Your instructions:
Lines outside the range are not wanted. Give again exactly the lines between the line holding "1. The diff, hunk by hunk." and the line holding "the two products", inclusive, from the listing below.

■ ■ ■ ■ ■

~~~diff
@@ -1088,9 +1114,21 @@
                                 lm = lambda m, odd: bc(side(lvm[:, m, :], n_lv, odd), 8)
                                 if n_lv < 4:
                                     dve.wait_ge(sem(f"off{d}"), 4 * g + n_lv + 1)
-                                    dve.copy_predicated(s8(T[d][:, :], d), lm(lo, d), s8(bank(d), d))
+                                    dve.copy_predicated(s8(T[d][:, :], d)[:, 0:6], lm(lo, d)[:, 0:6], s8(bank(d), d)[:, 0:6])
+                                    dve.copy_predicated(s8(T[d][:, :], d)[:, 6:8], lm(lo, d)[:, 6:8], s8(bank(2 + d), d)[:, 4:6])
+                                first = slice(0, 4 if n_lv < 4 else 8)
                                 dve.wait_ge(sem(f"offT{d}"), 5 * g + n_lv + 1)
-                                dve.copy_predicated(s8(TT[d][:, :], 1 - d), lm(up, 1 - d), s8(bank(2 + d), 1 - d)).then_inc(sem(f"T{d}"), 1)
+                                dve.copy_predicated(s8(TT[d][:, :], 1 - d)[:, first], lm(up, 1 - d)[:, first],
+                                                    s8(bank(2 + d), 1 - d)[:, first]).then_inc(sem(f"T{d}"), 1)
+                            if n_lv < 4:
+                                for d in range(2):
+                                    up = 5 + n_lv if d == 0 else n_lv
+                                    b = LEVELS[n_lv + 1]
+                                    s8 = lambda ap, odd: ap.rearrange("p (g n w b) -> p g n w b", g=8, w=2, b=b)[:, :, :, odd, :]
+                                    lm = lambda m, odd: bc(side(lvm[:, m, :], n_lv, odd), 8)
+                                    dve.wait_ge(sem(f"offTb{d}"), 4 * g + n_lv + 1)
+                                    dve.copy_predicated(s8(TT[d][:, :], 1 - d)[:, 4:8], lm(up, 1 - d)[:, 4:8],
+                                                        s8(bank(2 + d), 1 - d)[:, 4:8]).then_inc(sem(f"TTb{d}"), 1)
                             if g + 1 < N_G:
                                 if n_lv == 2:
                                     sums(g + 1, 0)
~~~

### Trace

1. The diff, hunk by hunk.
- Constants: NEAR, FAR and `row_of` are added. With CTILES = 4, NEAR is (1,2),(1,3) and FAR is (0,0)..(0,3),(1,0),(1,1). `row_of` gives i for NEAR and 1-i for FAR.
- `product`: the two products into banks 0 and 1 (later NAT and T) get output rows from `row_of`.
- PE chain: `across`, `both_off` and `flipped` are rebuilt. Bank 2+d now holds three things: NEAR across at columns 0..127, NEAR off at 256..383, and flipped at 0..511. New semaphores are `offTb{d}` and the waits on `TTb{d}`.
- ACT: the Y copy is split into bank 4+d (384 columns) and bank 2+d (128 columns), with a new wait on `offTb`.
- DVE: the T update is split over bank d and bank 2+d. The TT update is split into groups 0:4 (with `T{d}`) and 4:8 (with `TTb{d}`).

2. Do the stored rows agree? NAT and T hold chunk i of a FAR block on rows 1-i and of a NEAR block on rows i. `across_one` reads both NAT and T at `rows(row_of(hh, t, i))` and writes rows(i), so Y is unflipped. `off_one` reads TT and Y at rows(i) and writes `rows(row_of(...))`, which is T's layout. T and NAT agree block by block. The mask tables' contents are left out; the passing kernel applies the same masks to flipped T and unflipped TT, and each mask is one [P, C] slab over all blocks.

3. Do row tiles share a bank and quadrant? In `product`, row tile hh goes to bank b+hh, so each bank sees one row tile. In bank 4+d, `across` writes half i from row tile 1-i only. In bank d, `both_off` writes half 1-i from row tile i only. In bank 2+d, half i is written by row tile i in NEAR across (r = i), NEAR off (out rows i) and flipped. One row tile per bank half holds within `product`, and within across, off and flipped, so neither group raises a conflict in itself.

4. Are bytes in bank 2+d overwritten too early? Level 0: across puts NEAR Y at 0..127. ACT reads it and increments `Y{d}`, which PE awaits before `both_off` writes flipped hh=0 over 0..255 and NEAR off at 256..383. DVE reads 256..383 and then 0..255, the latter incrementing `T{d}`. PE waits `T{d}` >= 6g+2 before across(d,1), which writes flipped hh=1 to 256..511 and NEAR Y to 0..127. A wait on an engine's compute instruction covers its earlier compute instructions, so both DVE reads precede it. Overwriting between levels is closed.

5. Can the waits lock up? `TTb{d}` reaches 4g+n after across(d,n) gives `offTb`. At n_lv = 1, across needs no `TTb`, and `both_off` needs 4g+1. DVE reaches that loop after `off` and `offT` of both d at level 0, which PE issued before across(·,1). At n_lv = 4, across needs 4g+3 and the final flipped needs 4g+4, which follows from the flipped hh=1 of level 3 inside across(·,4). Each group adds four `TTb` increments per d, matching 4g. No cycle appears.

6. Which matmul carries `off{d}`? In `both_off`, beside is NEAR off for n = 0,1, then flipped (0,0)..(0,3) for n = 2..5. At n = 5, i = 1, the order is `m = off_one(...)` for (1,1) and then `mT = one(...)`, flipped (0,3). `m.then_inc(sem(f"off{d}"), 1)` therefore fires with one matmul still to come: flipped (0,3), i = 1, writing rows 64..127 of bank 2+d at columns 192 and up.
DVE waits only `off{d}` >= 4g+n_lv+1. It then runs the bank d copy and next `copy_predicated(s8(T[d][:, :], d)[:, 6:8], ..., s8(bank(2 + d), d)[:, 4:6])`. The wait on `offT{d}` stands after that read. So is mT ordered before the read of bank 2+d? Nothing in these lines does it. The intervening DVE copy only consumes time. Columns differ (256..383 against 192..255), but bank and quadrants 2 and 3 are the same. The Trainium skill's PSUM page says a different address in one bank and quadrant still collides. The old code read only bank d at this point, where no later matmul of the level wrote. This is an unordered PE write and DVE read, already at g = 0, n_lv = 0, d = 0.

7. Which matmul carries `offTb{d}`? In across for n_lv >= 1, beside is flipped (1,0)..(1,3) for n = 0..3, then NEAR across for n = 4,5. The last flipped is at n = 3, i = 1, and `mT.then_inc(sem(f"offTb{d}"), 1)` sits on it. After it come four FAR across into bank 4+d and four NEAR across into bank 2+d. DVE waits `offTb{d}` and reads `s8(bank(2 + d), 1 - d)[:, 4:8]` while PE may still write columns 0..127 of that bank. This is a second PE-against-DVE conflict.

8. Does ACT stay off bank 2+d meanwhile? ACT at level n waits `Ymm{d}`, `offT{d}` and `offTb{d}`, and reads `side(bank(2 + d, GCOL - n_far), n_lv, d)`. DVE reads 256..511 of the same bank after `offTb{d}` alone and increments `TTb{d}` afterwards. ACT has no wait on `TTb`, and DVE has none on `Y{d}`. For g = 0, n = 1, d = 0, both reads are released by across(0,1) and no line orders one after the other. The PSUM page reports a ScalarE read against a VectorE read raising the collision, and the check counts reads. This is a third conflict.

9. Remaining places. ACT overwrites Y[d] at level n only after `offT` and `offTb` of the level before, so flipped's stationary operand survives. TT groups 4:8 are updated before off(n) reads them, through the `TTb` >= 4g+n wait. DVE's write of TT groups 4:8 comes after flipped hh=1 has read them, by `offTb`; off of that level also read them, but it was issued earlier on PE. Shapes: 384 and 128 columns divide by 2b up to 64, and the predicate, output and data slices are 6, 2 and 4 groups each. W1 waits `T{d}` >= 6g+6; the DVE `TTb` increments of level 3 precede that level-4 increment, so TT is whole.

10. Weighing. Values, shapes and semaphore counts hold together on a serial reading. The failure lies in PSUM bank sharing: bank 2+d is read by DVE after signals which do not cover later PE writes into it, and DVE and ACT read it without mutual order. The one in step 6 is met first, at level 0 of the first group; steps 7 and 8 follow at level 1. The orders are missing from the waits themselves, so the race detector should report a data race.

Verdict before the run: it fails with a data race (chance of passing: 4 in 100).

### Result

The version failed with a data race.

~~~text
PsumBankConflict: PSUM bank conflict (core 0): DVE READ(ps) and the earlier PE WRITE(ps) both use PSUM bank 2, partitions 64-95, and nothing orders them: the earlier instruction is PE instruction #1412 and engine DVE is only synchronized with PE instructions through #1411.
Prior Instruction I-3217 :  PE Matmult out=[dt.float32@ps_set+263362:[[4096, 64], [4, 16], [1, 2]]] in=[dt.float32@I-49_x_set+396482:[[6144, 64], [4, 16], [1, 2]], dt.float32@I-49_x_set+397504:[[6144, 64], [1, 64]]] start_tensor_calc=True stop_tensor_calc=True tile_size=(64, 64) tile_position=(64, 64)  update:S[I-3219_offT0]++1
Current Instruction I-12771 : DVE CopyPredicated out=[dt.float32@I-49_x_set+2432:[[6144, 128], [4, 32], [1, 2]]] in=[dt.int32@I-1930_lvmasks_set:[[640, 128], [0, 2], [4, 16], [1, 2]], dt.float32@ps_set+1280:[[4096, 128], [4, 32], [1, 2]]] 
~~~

■ ■ ■ ■ ■

Response below:
1. The diff, hunk by hunk.
- Constants: NEAR, FAR and `row_of` are added. With CTILES = 4, NEAR is (1,2),(1,3) and FAR is (0,0)..(0,3),(1,0),(1,1). `row_of` gives i for NEAR and 1-i for FAR.
- `product`: the two products into banks 0 and 1 (later NAT and T) get output rows from `row_of`.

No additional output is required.